AIM OF THE TASK: The lines to repeat are those below from the one containing "now covers phases" down to the one containing "runs 0..4; values", both included; reproduce them exactly and nothing else.
• • • •
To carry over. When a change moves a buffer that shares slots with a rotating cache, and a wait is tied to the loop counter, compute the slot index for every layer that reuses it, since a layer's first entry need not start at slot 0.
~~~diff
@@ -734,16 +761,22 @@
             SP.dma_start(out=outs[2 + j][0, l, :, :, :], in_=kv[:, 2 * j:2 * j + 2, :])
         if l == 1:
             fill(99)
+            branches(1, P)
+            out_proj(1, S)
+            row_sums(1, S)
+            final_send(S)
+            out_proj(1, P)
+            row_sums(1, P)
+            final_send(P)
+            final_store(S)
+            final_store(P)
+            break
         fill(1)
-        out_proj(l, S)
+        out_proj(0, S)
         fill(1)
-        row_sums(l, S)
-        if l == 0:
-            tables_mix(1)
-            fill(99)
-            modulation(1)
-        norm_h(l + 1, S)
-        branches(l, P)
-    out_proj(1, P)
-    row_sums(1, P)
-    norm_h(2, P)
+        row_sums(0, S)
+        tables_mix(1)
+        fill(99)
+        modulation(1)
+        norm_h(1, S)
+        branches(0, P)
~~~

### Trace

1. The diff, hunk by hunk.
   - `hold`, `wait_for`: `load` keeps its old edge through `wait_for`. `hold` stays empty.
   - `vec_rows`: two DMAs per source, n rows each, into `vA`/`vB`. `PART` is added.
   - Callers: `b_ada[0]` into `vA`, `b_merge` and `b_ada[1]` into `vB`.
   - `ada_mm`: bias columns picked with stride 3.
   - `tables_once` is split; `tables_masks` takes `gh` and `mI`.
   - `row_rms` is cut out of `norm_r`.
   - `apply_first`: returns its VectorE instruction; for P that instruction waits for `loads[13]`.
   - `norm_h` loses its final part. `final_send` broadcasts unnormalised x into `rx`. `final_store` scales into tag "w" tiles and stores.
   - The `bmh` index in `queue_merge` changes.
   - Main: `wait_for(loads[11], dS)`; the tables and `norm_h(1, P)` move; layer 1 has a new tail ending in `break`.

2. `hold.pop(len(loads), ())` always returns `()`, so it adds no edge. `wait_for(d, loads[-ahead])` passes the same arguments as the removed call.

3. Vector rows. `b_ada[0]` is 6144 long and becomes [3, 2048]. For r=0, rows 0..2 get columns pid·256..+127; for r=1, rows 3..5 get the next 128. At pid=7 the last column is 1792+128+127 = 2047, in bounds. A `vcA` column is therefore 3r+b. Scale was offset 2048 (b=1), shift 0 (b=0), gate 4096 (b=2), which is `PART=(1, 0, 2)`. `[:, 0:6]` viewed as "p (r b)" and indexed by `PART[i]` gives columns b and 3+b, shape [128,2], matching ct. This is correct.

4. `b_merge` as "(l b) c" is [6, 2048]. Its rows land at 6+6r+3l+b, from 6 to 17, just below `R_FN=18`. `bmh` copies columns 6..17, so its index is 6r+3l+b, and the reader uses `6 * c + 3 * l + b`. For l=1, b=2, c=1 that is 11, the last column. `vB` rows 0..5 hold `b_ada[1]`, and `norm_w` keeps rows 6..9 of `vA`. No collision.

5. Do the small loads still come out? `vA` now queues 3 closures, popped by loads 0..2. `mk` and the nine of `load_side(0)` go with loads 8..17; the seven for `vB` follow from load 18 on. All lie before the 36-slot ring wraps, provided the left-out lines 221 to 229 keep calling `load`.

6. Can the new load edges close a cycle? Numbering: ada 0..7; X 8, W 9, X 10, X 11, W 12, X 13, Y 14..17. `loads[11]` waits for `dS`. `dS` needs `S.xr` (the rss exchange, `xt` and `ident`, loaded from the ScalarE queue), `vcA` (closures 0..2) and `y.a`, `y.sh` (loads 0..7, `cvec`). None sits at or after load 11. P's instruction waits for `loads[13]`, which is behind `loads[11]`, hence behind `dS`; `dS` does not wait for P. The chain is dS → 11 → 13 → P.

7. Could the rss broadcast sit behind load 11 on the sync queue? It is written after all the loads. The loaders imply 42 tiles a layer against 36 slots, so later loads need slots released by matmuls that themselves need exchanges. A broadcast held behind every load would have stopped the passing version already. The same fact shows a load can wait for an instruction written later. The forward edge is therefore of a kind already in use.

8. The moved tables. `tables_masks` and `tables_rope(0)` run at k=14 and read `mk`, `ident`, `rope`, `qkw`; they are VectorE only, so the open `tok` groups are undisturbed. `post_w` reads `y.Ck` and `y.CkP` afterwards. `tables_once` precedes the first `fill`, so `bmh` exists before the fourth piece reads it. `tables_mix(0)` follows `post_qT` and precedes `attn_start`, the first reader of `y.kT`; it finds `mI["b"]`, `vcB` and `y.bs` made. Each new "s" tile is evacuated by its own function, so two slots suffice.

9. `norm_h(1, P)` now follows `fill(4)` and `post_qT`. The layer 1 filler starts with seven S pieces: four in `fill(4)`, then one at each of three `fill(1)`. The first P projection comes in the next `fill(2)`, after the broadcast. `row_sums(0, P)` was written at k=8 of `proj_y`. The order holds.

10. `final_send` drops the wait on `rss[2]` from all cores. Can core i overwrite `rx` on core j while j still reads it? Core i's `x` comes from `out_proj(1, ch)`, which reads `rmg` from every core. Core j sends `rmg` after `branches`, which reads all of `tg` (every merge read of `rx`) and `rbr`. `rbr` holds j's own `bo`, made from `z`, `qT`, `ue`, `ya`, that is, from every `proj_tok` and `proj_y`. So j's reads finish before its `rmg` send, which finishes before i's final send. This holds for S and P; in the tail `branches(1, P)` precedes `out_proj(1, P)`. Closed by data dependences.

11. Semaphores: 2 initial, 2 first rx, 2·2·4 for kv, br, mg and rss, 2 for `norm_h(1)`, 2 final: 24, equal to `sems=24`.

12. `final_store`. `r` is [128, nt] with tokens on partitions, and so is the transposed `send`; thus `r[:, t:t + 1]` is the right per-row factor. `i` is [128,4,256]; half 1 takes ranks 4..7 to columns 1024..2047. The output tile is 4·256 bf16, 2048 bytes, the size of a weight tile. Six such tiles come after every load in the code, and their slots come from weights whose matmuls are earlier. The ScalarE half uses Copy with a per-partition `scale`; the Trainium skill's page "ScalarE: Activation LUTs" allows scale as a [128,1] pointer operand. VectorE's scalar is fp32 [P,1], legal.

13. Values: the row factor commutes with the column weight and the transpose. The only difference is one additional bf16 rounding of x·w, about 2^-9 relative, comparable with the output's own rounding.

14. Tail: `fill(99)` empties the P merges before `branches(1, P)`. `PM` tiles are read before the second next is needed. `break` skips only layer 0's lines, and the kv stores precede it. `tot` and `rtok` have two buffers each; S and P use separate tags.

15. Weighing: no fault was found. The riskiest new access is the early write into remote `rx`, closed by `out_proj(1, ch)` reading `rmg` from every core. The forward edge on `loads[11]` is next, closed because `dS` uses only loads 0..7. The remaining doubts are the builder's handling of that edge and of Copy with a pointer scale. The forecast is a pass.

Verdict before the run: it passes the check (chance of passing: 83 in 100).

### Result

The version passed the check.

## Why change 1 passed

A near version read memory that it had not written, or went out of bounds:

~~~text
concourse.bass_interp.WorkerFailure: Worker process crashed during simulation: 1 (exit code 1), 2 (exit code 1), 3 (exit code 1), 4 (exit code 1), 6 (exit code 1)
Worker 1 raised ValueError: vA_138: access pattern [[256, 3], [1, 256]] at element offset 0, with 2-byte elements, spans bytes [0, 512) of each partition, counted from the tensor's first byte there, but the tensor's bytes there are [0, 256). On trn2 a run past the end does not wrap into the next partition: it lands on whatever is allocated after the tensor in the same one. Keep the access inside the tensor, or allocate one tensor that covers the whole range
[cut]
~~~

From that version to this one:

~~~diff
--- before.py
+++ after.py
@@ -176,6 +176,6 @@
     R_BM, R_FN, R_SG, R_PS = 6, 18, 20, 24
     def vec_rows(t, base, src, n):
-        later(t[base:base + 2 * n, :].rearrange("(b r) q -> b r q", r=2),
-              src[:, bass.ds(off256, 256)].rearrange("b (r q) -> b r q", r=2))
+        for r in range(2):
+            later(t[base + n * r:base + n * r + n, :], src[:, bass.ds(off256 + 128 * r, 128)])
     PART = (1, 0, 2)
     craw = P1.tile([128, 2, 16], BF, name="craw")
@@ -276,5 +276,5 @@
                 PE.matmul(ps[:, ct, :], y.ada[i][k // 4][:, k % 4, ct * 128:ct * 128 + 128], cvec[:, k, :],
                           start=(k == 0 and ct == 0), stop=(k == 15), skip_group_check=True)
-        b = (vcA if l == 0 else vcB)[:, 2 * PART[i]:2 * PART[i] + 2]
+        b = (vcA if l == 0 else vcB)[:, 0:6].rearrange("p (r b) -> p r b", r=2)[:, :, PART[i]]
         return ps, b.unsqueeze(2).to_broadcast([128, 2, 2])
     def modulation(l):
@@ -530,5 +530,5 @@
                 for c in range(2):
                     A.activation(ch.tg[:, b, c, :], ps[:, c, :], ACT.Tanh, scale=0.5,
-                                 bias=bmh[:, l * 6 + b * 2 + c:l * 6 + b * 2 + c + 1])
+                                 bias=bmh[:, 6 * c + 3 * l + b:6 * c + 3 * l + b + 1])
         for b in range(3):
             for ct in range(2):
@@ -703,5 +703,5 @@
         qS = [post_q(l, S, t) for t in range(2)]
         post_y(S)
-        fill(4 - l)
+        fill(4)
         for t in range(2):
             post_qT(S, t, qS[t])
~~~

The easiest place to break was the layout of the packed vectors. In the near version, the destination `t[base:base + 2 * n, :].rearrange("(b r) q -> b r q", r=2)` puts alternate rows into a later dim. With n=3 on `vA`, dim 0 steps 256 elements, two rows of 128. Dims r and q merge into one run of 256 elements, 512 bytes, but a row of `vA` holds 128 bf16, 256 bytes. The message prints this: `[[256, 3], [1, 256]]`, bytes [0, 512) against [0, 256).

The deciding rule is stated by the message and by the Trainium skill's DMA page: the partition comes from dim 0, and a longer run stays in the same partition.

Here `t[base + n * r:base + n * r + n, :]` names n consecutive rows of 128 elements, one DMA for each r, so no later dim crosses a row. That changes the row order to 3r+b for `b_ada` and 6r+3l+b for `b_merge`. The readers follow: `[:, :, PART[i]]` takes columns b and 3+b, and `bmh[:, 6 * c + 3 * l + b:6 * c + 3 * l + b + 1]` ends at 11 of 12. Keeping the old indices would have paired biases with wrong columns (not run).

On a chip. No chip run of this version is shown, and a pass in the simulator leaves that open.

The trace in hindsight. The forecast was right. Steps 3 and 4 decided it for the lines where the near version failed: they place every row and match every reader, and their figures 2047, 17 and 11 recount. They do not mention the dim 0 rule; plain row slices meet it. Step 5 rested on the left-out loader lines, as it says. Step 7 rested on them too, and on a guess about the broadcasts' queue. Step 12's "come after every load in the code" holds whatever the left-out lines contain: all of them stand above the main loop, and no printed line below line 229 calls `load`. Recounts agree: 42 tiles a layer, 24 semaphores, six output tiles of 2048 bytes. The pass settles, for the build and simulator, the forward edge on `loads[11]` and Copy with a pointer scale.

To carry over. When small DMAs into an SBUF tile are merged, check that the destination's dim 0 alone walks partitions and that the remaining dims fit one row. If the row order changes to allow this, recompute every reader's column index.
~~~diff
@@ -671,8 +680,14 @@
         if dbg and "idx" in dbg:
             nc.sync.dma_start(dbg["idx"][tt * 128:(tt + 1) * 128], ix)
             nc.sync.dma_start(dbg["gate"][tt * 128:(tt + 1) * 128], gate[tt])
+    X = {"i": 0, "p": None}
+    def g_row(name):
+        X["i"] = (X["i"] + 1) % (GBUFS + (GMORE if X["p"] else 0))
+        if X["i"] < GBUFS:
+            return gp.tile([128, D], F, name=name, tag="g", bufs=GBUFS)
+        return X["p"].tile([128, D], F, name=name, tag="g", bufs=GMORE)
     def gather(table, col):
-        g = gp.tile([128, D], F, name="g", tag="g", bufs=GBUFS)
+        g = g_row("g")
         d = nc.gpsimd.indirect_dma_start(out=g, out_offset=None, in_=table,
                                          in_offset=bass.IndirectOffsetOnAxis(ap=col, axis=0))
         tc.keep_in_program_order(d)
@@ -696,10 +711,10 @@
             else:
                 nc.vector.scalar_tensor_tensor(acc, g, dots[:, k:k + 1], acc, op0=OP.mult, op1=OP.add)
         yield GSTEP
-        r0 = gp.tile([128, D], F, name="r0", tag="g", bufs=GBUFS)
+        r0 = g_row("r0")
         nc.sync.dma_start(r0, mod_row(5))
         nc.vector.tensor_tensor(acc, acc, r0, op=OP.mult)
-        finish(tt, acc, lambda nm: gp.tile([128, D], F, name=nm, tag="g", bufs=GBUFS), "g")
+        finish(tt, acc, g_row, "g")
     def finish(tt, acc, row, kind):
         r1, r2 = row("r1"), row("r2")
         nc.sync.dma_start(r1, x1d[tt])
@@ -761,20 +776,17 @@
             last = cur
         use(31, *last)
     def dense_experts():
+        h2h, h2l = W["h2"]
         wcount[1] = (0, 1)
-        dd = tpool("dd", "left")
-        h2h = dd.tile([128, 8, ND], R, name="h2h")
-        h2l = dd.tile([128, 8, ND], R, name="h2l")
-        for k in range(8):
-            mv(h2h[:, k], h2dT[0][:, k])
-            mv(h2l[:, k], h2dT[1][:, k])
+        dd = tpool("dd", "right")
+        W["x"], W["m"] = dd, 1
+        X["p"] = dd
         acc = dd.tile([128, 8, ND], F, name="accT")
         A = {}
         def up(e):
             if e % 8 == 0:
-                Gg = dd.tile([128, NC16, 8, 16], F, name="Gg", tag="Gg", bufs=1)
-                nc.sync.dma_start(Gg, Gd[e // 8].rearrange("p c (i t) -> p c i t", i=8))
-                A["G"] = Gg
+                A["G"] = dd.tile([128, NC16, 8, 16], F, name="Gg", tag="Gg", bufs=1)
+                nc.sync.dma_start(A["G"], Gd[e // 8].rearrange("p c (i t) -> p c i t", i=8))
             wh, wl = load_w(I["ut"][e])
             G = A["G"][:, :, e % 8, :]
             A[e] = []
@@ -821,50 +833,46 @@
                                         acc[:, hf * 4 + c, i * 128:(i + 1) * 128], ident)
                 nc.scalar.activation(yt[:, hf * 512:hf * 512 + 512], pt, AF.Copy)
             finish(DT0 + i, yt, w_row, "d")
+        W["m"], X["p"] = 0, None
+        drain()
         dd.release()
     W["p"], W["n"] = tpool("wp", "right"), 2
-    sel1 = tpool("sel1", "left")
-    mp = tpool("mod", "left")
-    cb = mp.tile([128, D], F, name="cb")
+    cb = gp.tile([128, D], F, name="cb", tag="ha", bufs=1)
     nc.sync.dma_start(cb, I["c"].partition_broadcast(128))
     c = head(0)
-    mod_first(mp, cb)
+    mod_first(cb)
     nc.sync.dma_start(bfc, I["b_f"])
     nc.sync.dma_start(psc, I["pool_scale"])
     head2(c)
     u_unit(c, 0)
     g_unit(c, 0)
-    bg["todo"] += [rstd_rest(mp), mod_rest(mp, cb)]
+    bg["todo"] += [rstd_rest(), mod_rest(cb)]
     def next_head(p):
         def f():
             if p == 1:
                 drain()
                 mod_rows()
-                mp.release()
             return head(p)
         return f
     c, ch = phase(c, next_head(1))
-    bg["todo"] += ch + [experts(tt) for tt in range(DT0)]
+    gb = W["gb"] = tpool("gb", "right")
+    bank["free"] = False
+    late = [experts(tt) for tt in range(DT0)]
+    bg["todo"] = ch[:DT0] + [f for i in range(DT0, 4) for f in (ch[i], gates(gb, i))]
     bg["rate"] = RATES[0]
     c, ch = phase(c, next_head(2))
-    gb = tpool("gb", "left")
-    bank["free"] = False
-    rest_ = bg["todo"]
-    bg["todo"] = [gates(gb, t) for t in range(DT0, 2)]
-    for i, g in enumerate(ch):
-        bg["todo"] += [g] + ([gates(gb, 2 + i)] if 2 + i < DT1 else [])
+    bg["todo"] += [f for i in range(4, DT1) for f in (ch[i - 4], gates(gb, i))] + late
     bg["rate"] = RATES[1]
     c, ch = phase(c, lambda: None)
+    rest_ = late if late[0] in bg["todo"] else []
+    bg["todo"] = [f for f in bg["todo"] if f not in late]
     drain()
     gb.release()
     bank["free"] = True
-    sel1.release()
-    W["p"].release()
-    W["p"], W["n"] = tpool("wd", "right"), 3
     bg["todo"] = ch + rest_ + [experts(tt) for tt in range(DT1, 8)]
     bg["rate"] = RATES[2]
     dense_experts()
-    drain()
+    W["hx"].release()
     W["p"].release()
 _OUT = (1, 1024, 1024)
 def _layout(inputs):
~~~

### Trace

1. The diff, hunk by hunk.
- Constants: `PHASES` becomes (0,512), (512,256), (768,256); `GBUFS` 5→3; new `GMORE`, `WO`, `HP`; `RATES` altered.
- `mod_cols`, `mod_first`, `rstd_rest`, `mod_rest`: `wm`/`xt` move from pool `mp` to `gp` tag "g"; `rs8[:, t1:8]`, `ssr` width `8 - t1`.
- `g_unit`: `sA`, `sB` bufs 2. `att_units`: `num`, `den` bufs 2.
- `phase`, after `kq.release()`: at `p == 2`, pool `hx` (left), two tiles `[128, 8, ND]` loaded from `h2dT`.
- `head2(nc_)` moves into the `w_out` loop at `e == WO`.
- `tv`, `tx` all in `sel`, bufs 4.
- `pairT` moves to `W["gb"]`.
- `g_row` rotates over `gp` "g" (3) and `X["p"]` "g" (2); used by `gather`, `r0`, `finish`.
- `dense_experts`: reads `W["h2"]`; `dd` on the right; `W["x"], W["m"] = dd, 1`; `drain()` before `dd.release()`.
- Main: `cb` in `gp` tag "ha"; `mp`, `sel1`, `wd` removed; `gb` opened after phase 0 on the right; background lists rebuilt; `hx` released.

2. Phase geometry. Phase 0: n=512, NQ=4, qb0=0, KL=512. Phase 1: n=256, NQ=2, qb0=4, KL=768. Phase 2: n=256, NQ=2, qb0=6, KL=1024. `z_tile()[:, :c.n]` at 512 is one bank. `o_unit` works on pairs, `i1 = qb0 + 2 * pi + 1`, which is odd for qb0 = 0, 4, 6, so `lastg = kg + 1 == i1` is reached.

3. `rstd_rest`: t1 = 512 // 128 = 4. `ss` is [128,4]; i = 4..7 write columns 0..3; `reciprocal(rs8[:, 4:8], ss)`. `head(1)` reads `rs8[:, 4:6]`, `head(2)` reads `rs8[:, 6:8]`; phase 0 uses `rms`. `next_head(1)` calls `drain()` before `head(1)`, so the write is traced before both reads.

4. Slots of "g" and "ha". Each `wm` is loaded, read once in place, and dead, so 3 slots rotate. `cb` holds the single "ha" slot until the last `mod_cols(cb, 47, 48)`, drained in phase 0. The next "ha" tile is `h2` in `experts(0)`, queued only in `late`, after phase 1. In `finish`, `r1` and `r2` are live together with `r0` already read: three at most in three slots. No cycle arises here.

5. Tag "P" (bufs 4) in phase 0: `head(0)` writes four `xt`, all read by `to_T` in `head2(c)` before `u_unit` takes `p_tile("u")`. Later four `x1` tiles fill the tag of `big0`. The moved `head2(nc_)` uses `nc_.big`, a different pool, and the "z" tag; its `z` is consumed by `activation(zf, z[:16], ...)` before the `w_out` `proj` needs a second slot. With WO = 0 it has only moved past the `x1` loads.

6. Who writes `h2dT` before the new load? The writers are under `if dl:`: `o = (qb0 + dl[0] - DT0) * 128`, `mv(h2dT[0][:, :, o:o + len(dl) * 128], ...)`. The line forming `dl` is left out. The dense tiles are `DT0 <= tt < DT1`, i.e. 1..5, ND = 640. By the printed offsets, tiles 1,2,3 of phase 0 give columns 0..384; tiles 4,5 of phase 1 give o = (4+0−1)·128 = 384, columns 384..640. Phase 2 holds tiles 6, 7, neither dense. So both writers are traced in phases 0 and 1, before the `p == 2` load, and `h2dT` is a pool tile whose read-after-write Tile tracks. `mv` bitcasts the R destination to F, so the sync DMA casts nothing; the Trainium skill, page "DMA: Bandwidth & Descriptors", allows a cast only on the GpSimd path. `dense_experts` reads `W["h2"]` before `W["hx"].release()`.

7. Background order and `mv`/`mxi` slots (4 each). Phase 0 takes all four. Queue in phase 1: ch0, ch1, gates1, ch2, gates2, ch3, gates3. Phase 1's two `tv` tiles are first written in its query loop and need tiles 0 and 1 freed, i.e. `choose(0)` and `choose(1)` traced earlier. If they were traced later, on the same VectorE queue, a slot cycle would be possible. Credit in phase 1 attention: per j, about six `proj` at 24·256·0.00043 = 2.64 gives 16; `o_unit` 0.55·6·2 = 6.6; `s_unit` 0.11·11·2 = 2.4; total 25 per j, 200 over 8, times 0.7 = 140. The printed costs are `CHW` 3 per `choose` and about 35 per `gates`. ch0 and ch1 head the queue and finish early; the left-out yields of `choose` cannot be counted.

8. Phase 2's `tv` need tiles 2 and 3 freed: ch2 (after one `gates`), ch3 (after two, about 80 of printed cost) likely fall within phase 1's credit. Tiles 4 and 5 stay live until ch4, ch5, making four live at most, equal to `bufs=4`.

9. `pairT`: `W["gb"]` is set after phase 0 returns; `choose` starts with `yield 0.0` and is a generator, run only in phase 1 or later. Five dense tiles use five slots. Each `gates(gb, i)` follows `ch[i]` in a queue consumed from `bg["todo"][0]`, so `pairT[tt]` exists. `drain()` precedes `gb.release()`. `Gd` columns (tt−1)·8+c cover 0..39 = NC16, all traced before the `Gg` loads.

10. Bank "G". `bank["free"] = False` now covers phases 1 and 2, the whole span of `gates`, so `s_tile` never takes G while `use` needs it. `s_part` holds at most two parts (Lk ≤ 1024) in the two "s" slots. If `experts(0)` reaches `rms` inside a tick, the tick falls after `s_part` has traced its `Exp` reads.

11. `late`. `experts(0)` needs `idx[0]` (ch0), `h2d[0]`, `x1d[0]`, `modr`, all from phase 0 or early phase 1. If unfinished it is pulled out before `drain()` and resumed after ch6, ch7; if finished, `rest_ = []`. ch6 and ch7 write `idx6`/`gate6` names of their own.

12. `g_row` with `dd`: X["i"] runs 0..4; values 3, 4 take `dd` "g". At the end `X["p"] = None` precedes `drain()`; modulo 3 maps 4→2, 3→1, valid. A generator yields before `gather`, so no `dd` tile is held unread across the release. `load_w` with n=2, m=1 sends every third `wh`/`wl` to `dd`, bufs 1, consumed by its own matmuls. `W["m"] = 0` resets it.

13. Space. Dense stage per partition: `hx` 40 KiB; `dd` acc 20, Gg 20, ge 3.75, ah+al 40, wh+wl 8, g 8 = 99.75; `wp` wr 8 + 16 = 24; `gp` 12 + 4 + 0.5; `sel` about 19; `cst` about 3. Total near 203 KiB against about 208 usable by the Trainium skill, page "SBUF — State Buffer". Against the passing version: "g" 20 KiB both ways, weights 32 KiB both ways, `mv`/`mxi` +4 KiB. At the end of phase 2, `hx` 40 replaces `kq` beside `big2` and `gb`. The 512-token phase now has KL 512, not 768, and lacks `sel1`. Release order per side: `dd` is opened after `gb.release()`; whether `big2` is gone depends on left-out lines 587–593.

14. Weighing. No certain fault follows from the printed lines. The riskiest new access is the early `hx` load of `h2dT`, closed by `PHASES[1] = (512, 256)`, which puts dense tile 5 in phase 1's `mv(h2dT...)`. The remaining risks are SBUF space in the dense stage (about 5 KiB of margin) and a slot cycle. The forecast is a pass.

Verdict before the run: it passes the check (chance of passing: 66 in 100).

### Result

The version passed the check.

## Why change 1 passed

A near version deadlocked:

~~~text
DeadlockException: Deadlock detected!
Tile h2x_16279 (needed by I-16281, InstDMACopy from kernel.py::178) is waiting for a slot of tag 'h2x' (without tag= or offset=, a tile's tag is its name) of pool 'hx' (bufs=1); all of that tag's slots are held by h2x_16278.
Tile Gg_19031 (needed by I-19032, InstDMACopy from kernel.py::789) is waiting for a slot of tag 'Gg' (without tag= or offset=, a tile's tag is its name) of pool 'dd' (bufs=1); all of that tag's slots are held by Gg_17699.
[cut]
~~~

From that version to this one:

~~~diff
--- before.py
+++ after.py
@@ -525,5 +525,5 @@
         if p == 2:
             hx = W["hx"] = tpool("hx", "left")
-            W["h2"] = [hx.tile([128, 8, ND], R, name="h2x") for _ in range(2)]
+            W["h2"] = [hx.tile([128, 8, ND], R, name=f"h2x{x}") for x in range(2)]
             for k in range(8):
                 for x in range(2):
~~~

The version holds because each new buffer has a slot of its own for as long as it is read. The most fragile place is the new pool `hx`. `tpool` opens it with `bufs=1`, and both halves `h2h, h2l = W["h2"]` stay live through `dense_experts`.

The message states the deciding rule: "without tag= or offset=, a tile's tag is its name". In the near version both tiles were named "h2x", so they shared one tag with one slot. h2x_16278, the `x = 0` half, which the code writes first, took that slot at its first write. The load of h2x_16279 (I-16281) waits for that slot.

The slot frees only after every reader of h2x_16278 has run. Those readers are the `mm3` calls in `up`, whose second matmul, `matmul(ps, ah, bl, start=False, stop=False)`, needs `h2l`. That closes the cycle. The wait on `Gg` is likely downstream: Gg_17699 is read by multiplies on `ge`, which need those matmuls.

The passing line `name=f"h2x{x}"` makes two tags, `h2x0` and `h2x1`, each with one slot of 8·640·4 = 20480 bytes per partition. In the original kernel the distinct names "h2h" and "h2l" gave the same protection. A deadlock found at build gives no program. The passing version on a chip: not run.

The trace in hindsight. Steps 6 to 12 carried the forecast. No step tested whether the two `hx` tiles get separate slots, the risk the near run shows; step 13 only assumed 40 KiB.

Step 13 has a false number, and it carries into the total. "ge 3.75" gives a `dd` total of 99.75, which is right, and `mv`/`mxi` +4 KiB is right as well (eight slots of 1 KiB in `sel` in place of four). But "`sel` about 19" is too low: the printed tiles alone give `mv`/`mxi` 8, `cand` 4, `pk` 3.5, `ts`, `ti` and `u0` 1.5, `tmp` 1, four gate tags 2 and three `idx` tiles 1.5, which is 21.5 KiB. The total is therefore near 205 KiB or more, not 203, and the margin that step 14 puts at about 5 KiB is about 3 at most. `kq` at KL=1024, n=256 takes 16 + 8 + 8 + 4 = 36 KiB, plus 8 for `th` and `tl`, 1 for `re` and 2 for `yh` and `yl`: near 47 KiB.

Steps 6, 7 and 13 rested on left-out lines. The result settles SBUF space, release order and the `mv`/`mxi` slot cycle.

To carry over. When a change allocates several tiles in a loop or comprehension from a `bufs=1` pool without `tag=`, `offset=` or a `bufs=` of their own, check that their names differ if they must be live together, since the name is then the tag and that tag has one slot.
• • • •
EXPECTED ANSWER:
10. Bank "G". `bank["free"] = False` now covers phases 1 and 2, the whole span of `gates`, so `s_tile` never takes G while `use` needs it. `s_part` holds at most two parts (Lk ≤ 1024) in the two "s" slots. If `experts(0)` reaches `rms` inside a tick, the tick falls after `s_part` has traced its `Exp` reads.

11. `late`. `experts(0)` needs `idx[0]` (ch0), `h2d[0]`, `x1d[0]`, `modr`, all from phase 0 or early phase 1. If unfinished it is pulled out before `drain()` and resumed after ch6, ch7; if finished, `rest_ = []`. ch6 and ch7 write `idx6`/`gate6` names of their own.

12. `g_row` with `dd`: X["i"] runs 0..4; values 3, 4 take `dd` "g". At the end `X["p"] = None` precedes `drain()`; modulo 3 maps 4→2, 3→1, valid. A generator yields before `gather`, so no `dd` tile is held unread across the release. `load_w` with n=2, m=1 sends every third `wh`/`wl` to `dd`, bufs 1, consumed by its own matmuls. `W["m"] = 0` resets it.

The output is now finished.